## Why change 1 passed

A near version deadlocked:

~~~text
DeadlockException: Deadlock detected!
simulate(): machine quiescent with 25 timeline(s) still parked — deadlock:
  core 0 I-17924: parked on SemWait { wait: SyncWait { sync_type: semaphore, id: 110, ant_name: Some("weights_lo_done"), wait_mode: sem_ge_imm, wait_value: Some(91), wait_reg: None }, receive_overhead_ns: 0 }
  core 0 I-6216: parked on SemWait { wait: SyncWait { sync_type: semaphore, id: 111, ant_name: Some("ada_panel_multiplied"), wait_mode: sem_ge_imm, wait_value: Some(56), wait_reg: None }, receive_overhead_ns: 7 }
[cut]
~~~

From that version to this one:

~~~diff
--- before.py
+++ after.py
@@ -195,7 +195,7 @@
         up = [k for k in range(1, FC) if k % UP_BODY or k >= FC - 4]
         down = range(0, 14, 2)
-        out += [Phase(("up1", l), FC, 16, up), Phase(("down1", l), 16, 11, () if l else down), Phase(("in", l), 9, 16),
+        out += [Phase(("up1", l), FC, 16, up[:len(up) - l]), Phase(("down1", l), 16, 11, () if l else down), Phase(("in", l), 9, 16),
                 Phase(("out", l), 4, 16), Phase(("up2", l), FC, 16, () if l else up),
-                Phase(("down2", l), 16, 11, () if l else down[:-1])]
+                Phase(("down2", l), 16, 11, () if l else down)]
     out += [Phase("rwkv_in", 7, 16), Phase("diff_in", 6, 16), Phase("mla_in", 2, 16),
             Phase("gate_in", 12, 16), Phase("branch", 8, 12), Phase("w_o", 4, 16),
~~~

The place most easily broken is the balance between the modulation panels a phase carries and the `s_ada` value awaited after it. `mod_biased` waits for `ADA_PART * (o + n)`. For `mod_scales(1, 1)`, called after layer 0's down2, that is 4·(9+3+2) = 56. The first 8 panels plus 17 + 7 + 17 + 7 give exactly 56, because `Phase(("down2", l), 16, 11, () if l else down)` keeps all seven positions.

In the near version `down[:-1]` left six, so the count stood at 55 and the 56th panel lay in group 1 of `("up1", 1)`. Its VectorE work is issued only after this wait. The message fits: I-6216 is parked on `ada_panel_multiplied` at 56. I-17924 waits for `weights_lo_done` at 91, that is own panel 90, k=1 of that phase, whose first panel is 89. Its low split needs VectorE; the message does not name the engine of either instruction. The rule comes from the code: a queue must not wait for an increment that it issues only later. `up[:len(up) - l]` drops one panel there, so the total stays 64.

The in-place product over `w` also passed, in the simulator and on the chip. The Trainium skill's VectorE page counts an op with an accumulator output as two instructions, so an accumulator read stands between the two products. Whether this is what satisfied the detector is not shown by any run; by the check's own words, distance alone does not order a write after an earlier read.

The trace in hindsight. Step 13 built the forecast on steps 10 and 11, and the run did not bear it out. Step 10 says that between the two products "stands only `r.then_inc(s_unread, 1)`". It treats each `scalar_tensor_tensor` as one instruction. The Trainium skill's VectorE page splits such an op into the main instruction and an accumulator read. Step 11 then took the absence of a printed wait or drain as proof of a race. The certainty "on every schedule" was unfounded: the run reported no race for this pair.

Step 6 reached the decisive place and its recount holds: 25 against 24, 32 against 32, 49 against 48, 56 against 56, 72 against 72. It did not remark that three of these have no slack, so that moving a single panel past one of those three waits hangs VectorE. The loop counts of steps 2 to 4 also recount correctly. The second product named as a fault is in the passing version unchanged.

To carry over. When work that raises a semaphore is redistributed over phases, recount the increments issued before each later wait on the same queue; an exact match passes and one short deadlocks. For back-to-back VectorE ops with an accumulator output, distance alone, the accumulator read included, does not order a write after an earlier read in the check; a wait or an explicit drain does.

----

Task goal: Reproduce all of the material verbatim.

Result below:
## Why change 1 passed

A near version deadlocked:

~~~text
DeadlockException: Deadlock detected!
simulate(): machine quiescent with 25 timeline(s) still parked — deadlock:
  core 0 I-17924: parked on SemWait { wait: SyncWait { sync_type: semaphore, id: 110, ant_name: Some("weights_lo_done"), wait_mode: sem_ge_imm, wait_value: Some(91), wait_reg: None }, receive_overhead_ns: 0 }
  core 0 I-6216: parked on SemWait { wait: SyncWait { sync_type: semaphore, id: 111, ant_name: Some("ada_panel_multiplied"), wait_mode: sem_ge_imm, wait_value: Some(56), wait_reg: None }, receive_overhead_ns: 7 }
[cut]
~~~

From that version to this one:

~~~diff
--- before.py
+++ after.py
@@ -195,7 +195,7 @@
         up = [k for k in range(1, FC) if k % UP_BODY or k >= FC - 4]
         down = range(0, 14, 2)
-        out += [Phase(("up1", l), FC, 16, up), Phase(("down1", l), 16, 11, () if l else down), Phase(("in", l), 9, 16),
+        out += [Phase(("up1", l), FC, 16, up[:len(up) - l]), Phase(("down1", l), 16, 11, () if l else down), Phase(("in", l), 9, 16),
                 Phase(("out", l), 4, 16), Phase(("up2", l), FC, 16, () if l else up),
-                Phase(("down2", l), 16, 11, () if l else down[:-1])]
+                Phase(("down2", l), 16, 11, () if l else down)]
     out += [Phase("rwkv_in", 7, 16), Phase("diff_in", 6, 16), Phase("mla_in", 2, 16),
             Phase("gate_in", 12, 16), Phase("branch", 8, 12), Phase("w_o", 4, 16),
~~~

The place most easily broken is the balance between the modulation panels a phase carries and the `s_ada` value awaited after it. `mod_biased` waits for `ADA_PART * (o + n)`. For `mod_scales(1, 1)`, called after layer 0's down2, that is 4·(9+3+2) = 56. The first 8 panels plus 17 + 7 + 17 + 7 give exactly 56, because `Phase(("down2", l), 16, 11, () if l else down)` keeps all seven positions.

In the near version `down[:-1]` left six, so the count stood at 55 and the 56th panel lay in group 1 of `("up1", 1)`. Its VectorE work is issued only after this wait. The message fits: I-6216 is parked on `ada_panel_multiplied` at 56. I-17924 waits for `weights_lo_done` at 91, that is own panel 90, k=1 of that phase, whose first panel is 89. Its low split needs VectorE; the message does not name the engine of either instruction. The rule comes from the code: a queue must not wait for an increment that it issues only later. `up[:len(up) - l]` drops one panel there, so the total stays 64.

The in-place product over `w` also passed, in the simulator and on the chip. The Trainium skill's VectorE page counts an op with an accumulator output as two instructions, so an accumulator read stands between the two products. Whether this is what satisfied the detector is not shown by any run; by the check's own words, distance alone does not order a write after an earlier read.

The trace in hindsight. Step 13 built the forecast on steps 10 and 11, and the run did not bear it out. Step 10 says that between the two products "stands only `r.then_inc(s_unread, 1)`". It treats each `scalar_tensor_tensor` as one instruction. The Trainium skill's VectorE page splits such an op into the main instruction and an accumulator read. Step 11 then took the absence of a printed wait or drain as proof of a race. The certainty "on every schedule" was unfounded: the run reported no race for this pair.

Step 6 reached the decisive place and its recount holds: 25 against 24, 32 against 32, 49 against 48, 56 against 56, 72 against 72. It did not remark that three of these have no slack, so that moving a single panel past one of those three waits hangs VectorE. The loop counts of steps 2 to 4 also recount correctly. The second product named as a fault is in the passing version unchanged.

To carry over. When work that raises a semaphore is redistributed over phases, recount the increments issued before each later wait on the same queue; an exact match passes and one short deadlocks. For back-to-back VectorE ops with an accumulator output, distance alone, the accumulator read included, does not order a write after an earlier read in the check; a wait or an explicit drain does.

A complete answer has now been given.